*** Data in this exercise ***

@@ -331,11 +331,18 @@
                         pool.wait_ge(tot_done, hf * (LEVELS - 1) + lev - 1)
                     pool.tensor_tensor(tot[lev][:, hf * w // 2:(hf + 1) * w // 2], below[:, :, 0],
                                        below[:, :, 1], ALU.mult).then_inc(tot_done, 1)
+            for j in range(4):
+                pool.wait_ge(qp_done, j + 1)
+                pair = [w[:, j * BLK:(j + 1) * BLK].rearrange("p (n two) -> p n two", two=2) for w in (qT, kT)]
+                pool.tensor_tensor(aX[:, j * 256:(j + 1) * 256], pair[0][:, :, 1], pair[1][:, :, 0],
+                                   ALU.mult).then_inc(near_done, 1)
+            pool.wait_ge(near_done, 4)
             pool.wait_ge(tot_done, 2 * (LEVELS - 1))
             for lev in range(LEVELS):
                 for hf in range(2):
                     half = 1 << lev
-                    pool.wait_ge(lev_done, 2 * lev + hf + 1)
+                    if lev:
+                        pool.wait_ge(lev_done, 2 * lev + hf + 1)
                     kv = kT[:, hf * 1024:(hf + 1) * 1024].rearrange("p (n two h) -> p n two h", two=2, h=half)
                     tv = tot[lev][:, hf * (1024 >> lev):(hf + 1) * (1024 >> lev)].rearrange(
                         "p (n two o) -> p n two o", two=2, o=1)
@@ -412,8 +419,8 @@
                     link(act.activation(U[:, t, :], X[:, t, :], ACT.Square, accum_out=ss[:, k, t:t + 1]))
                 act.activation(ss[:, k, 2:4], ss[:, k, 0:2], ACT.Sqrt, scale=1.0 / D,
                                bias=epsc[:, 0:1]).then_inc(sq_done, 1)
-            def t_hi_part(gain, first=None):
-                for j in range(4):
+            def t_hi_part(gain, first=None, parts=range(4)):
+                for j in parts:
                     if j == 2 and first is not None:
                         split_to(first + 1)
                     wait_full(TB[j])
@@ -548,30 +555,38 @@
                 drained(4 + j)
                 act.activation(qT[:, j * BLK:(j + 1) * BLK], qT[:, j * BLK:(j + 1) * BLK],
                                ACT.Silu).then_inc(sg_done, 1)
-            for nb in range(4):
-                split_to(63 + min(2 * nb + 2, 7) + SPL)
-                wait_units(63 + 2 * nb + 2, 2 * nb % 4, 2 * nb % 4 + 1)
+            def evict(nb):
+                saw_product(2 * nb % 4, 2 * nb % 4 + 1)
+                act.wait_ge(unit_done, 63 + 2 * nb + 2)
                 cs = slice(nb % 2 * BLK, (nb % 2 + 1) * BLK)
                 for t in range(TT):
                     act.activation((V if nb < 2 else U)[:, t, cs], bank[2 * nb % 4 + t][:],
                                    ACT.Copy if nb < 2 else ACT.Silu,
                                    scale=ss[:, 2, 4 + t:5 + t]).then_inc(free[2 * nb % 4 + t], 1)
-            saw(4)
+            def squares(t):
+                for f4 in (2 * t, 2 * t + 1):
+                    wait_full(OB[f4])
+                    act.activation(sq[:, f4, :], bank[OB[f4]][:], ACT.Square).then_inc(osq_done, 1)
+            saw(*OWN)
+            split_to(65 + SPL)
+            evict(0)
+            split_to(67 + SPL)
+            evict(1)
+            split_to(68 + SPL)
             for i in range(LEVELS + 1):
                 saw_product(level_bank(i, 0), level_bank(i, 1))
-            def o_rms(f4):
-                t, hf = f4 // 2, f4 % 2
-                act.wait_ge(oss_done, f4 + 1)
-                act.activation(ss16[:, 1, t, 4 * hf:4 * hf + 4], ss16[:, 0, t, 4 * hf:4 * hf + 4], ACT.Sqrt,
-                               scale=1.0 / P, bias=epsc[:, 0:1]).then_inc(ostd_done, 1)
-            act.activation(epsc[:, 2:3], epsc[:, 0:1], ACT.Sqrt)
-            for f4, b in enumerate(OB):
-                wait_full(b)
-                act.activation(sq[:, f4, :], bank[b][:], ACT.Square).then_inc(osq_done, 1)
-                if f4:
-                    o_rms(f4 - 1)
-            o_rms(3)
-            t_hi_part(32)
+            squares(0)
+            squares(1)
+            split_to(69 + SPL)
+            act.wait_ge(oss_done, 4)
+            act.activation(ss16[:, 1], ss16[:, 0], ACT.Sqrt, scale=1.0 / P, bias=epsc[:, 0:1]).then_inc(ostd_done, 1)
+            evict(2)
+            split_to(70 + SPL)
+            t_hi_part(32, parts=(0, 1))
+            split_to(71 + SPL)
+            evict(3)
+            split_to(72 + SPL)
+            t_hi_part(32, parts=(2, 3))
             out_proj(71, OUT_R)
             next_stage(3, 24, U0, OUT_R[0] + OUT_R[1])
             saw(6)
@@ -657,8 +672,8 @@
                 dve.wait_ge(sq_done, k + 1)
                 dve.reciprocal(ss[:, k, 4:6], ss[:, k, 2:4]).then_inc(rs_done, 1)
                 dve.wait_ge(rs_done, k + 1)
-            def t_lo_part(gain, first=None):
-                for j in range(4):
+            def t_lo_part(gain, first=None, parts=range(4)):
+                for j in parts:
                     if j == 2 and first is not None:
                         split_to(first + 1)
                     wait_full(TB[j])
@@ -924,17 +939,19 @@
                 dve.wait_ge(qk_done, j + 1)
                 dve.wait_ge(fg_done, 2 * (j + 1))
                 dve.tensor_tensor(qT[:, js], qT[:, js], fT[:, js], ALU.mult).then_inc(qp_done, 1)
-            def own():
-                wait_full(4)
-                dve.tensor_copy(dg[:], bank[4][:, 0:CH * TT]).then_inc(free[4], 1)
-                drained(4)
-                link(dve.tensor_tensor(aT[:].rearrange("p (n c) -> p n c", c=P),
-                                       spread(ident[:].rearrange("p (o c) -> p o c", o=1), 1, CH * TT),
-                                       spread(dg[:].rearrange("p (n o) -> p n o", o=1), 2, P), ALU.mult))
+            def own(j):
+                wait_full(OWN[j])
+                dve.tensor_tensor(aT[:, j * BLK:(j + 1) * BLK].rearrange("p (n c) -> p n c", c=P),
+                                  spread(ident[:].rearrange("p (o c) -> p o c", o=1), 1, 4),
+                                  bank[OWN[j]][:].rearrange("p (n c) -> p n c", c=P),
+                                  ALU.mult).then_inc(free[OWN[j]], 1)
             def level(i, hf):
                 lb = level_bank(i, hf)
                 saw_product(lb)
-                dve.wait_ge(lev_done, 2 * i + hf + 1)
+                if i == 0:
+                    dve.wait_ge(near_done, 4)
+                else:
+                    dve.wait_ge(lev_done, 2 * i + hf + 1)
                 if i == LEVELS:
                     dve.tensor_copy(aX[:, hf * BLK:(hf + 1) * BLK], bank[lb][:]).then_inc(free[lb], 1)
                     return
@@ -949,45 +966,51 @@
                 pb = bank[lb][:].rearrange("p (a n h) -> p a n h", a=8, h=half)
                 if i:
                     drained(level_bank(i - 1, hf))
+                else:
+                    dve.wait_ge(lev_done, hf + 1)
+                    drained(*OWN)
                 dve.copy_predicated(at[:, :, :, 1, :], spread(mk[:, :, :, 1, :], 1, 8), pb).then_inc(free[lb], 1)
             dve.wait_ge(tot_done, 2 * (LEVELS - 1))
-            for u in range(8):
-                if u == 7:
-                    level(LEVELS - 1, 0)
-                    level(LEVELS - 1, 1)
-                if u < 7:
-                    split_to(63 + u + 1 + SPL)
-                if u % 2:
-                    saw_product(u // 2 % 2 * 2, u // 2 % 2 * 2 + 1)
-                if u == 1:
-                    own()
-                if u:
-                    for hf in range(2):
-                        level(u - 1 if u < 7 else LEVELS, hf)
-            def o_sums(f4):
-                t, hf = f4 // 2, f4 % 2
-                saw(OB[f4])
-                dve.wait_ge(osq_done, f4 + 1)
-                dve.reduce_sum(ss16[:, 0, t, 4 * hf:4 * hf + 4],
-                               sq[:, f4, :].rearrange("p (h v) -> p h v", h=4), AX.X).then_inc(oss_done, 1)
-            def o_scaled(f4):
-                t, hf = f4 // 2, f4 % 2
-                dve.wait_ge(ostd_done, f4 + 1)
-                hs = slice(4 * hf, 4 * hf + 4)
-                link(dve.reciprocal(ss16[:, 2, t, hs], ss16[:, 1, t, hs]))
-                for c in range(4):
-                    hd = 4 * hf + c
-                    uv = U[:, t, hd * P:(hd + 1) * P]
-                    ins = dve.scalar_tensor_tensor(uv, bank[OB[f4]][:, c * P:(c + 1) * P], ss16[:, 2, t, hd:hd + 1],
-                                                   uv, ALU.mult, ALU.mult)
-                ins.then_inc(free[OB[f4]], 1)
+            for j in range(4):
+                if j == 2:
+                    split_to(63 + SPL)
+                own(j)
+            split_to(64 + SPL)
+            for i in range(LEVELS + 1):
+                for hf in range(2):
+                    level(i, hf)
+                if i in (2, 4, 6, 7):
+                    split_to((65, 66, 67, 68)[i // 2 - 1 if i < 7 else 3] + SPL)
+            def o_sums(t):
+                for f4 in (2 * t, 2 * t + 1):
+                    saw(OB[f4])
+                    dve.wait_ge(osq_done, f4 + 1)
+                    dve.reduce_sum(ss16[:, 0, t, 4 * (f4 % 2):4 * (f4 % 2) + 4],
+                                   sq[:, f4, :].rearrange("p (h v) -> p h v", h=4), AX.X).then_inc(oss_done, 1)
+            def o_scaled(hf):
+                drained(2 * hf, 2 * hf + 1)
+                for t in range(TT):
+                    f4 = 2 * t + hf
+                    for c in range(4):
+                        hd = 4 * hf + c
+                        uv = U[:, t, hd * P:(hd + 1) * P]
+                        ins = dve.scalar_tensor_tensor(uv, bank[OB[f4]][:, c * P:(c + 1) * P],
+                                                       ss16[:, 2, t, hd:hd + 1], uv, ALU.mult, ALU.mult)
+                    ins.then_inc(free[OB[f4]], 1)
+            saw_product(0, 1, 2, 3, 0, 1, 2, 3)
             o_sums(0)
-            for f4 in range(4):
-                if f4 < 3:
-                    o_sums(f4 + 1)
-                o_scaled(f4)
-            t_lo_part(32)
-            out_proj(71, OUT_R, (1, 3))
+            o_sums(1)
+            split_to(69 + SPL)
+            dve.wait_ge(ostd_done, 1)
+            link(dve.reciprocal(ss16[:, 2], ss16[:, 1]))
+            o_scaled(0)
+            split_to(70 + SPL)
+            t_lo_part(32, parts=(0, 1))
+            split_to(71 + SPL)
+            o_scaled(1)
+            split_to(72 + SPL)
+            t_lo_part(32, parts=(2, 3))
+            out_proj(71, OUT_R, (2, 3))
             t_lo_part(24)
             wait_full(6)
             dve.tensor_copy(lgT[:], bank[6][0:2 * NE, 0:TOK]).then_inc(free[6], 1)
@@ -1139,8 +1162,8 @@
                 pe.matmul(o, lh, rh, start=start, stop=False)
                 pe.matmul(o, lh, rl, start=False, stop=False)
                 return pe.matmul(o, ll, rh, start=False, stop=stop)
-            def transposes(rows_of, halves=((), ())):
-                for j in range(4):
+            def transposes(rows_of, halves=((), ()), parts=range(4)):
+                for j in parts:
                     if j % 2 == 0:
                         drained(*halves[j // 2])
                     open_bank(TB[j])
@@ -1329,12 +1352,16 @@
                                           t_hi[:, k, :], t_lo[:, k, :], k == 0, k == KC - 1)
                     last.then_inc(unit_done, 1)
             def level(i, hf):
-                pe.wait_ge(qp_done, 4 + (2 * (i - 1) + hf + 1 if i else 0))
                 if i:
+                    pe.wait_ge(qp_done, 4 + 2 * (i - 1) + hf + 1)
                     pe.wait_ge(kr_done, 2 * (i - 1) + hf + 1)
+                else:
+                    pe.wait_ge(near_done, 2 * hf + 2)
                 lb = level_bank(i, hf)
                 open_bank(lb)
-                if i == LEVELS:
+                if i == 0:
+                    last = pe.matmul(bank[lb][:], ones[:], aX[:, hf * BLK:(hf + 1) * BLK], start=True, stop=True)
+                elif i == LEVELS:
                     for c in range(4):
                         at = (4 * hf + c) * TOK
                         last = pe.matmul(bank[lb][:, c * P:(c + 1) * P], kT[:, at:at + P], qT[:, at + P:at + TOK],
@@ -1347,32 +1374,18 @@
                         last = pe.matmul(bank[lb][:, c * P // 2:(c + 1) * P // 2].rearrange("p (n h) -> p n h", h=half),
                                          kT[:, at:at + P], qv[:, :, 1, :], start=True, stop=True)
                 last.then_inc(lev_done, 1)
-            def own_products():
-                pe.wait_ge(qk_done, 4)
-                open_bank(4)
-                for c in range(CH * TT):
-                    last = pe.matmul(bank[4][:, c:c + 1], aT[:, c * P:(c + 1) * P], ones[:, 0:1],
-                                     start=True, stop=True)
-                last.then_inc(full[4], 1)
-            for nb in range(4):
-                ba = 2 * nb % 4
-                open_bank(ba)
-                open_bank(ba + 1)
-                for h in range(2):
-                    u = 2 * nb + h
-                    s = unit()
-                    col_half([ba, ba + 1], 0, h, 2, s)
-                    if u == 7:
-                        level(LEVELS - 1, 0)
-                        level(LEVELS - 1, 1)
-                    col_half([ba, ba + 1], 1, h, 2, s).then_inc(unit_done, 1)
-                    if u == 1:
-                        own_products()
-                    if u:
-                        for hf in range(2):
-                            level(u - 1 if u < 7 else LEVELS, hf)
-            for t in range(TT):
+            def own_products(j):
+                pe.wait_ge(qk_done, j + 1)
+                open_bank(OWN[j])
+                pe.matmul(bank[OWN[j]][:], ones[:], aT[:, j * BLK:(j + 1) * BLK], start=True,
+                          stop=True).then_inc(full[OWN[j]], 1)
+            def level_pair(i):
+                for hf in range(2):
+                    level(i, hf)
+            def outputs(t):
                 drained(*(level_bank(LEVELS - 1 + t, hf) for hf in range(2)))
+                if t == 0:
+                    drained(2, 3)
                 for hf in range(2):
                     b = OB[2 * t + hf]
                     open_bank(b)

***

The expected result is every line from the material above that includes "transposes".

-            def transposes(rows_of, halves=((), ())):
+            def transposes(rows_of, halves=((), ()), parts=range(4)):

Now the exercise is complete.